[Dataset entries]
--- START ---
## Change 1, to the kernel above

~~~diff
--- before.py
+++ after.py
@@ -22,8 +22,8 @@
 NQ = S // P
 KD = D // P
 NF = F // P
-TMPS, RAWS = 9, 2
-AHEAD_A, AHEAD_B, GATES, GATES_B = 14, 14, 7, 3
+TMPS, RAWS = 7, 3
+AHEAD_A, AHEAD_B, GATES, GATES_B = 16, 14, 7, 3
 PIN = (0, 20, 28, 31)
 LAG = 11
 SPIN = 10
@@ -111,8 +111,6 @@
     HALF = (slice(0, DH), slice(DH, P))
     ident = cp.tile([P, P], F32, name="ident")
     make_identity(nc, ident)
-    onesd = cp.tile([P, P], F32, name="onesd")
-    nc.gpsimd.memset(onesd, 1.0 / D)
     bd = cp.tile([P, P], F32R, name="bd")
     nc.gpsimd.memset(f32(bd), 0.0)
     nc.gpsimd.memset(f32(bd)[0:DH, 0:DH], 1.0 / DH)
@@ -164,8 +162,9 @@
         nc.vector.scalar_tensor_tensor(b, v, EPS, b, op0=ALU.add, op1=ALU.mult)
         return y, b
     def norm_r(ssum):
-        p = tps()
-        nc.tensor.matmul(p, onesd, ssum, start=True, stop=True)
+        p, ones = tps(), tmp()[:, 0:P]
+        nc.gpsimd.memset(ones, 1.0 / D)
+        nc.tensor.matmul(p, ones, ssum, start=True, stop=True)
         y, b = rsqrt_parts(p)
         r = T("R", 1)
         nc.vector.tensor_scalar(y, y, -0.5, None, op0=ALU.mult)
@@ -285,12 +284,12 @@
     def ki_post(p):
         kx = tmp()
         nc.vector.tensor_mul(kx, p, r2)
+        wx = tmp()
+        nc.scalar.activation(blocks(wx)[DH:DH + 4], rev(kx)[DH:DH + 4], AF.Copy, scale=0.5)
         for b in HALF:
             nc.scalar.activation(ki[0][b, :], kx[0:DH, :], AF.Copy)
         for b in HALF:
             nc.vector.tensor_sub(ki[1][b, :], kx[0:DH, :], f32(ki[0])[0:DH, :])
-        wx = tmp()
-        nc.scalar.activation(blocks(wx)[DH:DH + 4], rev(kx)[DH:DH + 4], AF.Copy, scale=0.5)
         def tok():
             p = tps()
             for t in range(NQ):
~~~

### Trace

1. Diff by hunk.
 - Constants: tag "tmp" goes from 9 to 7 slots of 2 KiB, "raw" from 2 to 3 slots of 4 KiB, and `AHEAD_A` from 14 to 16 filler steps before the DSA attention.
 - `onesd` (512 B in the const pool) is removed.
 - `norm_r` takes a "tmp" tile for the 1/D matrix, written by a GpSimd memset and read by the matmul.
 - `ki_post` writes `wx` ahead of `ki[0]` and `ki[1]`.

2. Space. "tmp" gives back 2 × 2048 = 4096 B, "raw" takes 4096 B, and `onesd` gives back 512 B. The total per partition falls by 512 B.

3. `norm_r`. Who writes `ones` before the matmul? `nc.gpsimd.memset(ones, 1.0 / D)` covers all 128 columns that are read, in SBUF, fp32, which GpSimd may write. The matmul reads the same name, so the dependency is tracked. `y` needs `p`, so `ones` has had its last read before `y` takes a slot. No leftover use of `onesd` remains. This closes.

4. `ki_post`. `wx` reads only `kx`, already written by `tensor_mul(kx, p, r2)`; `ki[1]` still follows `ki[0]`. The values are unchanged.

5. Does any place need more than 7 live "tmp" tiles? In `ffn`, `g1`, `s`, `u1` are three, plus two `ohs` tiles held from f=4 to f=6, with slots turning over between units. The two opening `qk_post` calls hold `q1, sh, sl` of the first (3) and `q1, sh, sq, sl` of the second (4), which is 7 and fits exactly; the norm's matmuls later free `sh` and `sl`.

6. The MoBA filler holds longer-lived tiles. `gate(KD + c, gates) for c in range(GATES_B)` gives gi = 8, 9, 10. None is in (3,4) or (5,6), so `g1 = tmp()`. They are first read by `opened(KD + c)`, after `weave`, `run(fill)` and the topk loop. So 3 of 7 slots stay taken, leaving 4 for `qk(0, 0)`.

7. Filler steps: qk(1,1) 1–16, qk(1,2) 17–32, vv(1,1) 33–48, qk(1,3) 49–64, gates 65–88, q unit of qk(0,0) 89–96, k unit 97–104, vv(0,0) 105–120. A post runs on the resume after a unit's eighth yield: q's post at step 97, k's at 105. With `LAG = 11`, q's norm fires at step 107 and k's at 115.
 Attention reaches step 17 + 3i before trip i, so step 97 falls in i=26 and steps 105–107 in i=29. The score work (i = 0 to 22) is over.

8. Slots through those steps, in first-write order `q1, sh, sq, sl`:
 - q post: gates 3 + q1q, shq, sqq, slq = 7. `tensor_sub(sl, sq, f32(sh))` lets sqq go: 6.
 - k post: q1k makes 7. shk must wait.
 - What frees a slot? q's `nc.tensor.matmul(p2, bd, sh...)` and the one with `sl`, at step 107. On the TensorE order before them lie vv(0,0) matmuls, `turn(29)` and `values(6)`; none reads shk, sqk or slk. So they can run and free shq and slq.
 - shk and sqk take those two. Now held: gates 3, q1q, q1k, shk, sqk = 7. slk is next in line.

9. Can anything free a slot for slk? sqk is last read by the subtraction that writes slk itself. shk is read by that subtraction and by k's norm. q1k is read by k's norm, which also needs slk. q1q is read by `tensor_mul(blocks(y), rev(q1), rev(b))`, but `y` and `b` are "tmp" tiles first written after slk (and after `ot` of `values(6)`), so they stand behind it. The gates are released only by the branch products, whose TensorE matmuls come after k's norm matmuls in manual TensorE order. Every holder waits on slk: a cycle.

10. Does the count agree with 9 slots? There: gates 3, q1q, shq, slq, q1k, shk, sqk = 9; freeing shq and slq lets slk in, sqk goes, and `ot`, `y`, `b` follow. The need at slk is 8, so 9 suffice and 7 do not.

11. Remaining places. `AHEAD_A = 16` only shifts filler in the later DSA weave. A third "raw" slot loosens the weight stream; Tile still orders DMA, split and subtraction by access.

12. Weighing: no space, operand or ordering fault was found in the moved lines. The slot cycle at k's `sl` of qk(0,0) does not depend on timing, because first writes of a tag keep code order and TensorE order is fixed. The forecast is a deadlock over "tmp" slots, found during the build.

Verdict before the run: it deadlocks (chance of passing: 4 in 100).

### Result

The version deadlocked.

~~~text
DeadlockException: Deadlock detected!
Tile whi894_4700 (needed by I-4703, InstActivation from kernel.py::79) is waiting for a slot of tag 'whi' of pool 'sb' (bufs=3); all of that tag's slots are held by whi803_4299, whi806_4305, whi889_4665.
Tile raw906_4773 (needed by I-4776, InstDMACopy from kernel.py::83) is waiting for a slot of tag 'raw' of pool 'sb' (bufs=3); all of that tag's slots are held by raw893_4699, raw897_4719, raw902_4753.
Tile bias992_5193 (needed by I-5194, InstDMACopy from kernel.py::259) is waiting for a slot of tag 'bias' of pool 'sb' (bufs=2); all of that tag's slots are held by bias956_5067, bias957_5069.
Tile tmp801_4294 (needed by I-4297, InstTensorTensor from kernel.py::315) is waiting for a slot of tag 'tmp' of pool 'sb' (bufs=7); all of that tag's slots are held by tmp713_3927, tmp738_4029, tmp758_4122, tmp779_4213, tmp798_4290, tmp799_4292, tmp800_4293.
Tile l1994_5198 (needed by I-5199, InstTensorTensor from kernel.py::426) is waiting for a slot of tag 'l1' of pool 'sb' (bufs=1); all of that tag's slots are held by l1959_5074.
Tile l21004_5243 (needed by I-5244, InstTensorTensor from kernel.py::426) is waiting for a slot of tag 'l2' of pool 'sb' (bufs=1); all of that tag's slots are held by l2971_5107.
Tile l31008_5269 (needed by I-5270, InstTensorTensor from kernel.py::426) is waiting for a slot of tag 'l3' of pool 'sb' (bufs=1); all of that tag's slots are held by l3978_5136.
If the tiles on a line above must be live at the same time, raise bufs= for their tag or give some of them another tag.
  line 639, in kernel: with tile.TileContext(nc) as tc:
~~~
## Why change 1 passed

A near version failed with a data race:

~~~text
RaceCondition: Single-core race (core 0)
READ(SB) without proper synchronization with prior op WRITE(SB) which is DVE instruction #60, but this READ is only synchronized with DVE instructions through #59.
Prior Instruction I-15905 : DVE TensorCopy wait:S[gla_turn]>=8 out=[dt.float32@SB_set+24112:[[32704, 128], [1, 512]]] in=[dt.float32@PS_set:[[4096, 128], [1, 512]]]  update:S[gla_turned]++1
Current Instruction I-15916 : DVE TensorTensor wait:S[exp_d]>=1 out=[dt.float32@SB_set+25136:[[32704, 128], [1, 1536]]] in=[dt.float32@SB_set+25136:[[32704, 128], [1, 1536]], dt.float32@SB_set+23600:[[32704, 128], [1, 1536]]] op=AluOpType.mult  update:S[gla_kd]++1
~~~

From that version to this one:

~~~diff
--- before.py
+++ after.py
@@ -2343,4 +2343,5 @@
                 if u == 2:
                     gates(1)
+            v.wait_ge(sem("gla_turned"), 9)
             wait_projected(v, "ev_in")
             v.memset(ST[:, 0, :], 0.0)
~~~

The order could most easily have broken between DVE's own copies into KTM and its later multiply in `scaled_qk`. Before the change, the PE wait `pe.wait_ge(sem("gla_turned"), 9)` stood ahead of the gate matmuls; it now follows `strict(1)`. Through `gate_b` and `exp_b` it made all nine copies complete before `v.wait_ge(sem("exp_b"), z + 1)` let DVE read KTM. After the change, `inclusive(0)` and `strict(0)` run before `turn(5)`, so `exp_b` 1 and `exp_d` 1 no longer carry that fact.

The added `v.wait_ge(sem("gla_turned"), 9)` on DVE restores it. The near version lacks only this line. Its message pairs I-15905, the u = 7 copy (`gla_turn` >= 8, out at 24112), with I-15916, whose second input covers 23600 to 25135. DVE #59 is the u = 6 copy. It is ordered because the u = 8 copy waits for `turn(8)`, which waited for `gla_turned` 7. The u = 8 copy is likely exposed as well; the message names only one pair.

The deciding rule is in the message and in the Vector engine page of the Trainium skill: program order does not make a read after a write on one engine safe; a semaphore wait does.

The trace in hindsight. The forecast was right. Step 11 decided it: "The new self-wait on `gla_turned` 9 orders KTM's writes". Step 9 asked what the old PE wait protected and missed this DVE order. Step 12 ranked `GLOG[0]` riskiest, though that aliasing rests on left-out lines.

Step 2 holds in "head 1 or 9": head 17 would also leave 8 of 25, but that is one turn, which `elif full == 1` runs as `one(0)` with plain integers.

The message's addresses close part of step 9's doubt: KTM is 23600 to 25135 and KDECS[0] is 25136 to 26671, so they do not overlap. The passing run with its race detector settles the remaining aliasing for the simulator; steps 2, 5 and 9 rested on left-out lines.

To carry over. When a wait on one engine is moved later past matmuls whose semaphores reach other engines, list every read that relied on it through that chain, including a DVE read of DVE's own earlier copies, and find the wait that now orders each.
--- END ---
EXERCISE GOAL — Tally the lines above containing "carry"; give only the number.

RESPONSE BOX — 2